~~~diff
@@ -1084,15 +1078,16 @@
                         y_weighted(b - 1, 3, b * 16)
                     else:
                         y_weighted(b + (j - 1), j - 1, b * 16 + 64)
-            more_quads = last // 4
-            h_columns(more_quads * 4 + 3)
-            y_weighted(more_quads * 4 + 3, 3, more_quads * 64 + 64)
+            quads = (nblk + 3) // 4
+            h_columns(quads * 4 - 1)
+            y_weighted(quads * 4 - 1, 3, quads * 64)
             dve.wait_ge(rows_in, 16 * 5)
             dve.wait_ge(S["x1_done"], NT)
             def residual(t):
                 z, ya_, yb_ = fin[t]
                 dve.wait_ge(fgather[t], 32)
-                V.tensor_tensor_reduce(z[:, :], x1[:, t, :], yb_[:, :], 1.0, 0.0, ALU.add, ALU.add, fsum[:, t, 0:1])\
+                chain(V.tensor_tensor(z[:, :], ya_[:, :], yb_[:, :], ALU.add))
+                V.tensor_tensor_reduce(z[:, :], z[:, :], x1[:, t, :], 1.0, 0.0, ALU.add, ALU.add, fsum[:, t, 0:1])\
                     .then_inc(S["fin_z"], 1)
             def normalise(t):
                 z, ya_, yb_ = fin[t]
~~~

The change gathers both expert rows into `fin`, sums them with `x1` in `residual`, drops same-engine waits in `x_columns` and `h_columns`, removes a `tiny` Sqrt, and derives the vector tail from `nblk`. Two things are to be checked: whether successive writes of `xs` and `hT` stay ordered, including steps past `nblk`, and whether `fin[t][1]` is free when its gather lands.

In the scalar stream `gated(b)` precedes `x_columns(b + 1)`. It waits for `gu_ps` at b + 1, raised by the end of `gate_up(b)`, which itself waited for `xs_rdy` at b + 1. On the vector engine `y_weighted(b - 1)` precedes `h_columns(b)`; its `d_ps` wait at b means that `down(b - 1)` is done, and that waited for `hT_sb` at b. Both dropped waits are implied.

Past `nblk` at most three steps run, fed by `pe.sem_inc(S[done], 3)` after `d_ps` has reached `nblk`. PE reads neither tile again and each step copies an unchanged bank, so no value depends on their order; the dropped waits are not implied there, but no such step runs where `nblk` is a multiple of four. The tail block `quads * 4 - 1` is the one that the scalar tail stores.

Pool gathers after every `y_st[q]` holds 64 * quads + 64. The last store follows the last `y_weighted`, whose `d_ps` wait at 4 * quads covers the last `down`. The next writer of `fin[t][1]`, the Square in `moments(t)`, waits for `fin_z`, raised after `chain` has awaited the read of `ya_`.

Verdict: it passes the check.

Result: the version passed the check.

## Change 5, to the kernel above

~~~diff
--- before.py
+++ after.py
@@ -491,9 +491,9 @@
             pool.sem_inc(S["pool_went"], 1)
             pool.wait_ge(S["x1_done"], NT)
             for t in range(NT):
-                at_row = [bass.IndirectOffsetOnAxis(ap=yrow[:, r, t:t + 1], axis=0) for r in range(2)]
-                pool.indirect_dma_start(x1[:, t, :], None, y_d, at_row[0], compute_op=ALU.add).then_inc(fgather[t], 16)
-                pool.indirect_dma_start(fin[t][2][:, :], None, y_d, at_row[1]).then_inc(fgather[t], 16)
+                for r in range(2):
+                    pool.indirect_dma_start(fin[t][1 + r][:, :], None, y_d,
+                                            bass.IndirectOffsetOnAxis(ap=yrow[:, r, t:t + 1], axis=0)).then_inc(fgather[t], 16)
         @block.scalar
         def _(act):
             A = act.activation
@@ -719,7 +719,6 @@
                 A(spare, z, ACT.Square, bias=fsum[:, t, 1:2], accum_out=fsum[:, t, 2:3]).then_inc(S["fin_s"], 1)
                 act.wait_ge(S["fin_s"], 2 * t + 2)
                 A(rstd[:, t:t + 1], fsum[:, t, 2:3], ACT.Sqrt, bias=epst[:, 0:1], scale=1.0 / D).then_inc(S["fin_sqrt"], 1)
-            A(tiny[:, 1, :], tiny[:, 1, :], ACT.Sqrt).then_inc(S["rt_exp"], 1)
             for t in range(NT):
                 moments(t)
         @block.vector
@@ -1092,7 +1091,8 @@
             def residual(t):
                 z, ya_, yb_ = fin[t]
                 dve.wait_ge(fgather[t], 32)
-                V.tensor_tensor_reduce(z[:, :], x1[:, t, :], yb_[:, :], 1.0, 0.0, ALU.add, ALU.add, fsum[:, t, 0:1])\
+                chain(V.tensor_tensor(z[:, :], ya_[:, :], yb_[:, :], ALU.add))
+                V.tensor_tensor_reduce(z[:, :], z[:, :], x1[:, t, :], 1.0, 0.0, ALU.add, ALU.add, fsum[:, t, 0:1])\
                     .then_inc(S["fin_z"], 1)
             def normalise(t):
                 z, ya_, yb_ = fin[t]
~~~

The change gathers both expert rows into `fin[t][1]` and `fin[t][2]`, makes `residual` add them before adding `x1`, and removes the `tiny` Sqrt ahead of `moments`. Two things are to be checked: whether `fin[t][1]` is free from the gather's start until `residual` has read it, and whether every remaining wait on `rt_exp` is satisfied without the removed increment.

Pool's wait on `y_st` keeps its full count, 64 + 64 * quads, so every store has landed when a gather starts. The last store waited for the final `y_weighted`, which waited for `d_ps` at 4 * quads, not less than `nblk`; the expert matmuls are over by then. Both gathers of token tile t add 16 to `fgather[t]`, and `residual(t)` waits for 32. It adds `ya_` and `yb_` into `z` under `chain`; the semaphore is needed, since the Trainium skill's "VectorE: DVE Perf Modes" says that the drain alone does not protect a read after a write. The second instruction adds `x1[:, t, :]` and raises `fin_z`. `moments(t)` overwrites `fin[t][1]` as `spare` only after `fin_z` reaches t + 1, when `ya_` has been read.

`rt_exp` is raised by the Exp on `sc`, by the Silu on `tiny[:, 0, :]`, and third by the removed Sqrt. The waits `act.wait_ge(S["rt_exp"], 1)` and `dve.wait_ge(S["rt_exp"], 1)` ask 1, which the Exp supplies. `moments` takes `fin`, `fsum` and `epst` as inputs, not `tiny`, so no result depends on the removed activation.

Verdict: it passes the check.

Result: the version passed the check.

* * *

» **What is required**:
Output the listing exactly.

» **Your solution**:
~~~diff
@@ -1084,15 +1078,16 @@
                         y_weighted(b - 1, 3, b * 16)
                     else:
                         y_weighted(b + (j - 1), j - 1, b * 16 + 64)
-            more_quads = last // 4
-            h_columns(more_quads * 4 + 3)
-            y_weighted(more_quads * 4 + 3, 3, more_quads * 64 + 64)
+            quads = (nblk + 3) // 4
+            h_columns(quads * 4 - 1)
+            y_weighted(quads * 4 - 1, 3, quads * 64)
             dve.wait_ge(rows_in, 16 * 5)
             dve.wait_ge(S["x1_done"], NT)
             def residual(t):
                 z, ya_, yb_ = fin[t]
                 dve.wait_ge(fgather[t], 32)
-                V.tensor_tensor_reduce(z[:, :], x1[:, t, :], yb_[:, :], 1.0, 0.0, ALU.add, ALU.add, fsum[:, t, 0:1])\
+                chain(V.tensor_tensor(z[:, :], ya_[:, :], yb_[:, :], ALU.add))
+                V.tensor_tensor_reduce(z[:, :], z[:, :], x1[:, t, :], 1.0, 0.0, ALU.add, ALU.add, fsum[:, t, 0:1])\
                     .then_inc(S["fin_z"], 1)
             def normalise(t):
                 z, ya_, yb_ = fin[t]
~~~

The change gathers both expert rows into `fin`, sums them with `x1` in `residual`, drops same-engine waits in `x_columns` and `h_columns`, removes a `tiny` Sqrt, and derives the vector tail from `nblk`. Two things are to be checked: whether successive writes of `xs` and `hT` stay ordered, including steps past `nblk`, and whether `fin[t][1]` is free when its gather lands.

In the scalar stream `gated(b)` precedes `x_columns(b + 1)`. It waits for `gu_ps` at b + 1, raised by the end of `gate_up(b)`, which itself waited for `xs_rdy` at b + 1. On the vector engine `y_weighted(b - 1)` precedes `h_columns(b)`; its `d_ps` wait at b means that `down(b - 1)` is done, and that waited for `hT_sb` at b. Both dropped waits are implied.

Past `nblk` at most three steps run, fed by `pe.sem_inc(S[done], 3)` after `d_ps` has reached `nblk`. PE reads neither tile again and each step copies an unchanged bank, so no value depends on their order; the dropped waits are not implied there, but no such step runs where `nblk` is a multiple of four. The tail block `quads * 4 - 1` is the one that the scalar tail stores.

Pool gathers after every `y_st[q]` holds 64 * quads + 64. The last store follows the last `y_weighted`, whose `d_ps` wait at 4 * quads covers the last `down`. The next writer of `fin[t][1]`, the Square in `moments(t)`, waits for `fin_z`, raised after `chain` has awaited the read of `ya_`.

Verdict: it passes the check.

Result: the version passed the check.

## Change 5, to the kernel above

~~~diff
--- before.py
+++ after.py
@@ -491,9 +491,9 @@
             pool.sem_inc(S["pool_went"], 1)
             pool.wait_ge(S["x1_done"], NT)
             for t in range(NT):
-                at_row = [bass.IndirectOffsetOnAxis(ap=yrow[:, r, t:t + 1], axis=0) for r in range(2)]
-                pool.indirect_dma_start(x1[:, t, :], None, y_d, at_row[0], compute_op=ALU.add).then_inc(fgather[t], 16)
-                pool.indirect_dma_start(fin[t][2][:, :], None, y_d, at_row[1]).then_inc(fgather[t], 16)
+                for r in range(2):
+                    pool.indirect_dma_start(fin[t][1 + r][:, :], None, y_d,
+                                            bass.IndirectOffsetOnAxis(ap=yrow[:, r, t:t + 1], axis=0)).then_inc(fgather[t], 16)
         @block.scalar
         def _(act):
             A = act.activation
@@ -719,7 +719,6 @@
                 A(spare, z, ACT.Square, bias=fsum[:, t, 1:2], accum_out=fsum[:, t, 2:3]).then_inc(S["fin_s"], 1)
                 act.wait_ge(S["fin_s"], 2 * t + 2)
                 A(rstd[:, t:t + 1], fsum[:, t, 2:3], ACT.Sqrt, bias=epst[:, 0:1], scale=1.0 / D).then_inc(S["fin_sqrt"], 1)
-            A(tiny[:, 1, :], tiny[:, 1, :], ACT.Sqrt).then_inc(S["rt_exp"], 1)
             for t in range(NT):
                 moments(t)
         @block.vector
@@ -1092,7 +1091,8 @@
             def residual(t):
                 z, ya_, yb_ = fin[t]
                 dve.wait_ge(fgather[t], 32)
-                V.tensor_tensor_reduce(z[:, :], x1[:, t, :], yb_[:, :], 1.0, 0.0, ALU.add, ALU.add, fsum[:, t, 0:1])\
+                chain(V.tensor_tensor(z[:, :], ya_[:, :], yb_[:, :], ALU.add))
+                V.tensor_tensor_reduce(z[:, :], z[:, :], x1[:, t, :], 1.0, 0.0, ALU.add, ALU.add, fsum[:, t, 0:1])\
                     .then_inc(S["fin_z"], 1)
             def normalise(t):
                 z, ya_, yb_ = fin[t]
~~~

The change gathers both expert rows into `fin[t][1]` and `fin[t][2]`, makes `residual` add them before adding `x1`, and removes the `tiny` Sqrt ahead of `moments`. Two things are to be checked: whether `fin[t][1]` is free from the gather's start until `residual` has read it, and whether every remaining wait on `rt_exp` is satisfied without the removed increment.

Pool's wait on `y_st` keeps its full count, 64 + 64 * quads, so every store has landed when a gather starts. The last store waited for the final `y_weighted`, which waited for `d_ps` at 4 * quads, not less than `nblk`; the expert matmuls are over by then. Both gathers of token tile t add 16 to `fgather[t]`, and `residual(t)` waits for 32. It adds `ya_` and `yb_` into `z` under `chain`; the semaphore is needed, since the Trainium skill's "VectorE: DVE Perf Modes" says that the drain alone does not protect a read after a write. The second instruction adds `x1[:, t, :]` and raises `fin_z`. `moments(t)` overwrites `fin[t][1]` as `spare` only after `fin_z` reaches t + 1, when `ya_` has been read.

`rt_exp` is raised by the Exp on `sc`, by the Silu on `tiny[:, 0, :]`, and third by the removed Sqrt. The waits `act.wait_ge(S["rt_exp"], 1)` and `dve.wait_ge(S["rt_exp"], 1)` ask 1, which the Exp supplies. `moments` takes `fin`, `fsum` and `epst` as inputs, not `tiny`, so no result depends on the removed activation.

Verdict: it passes the check.

Result: the version passed the check.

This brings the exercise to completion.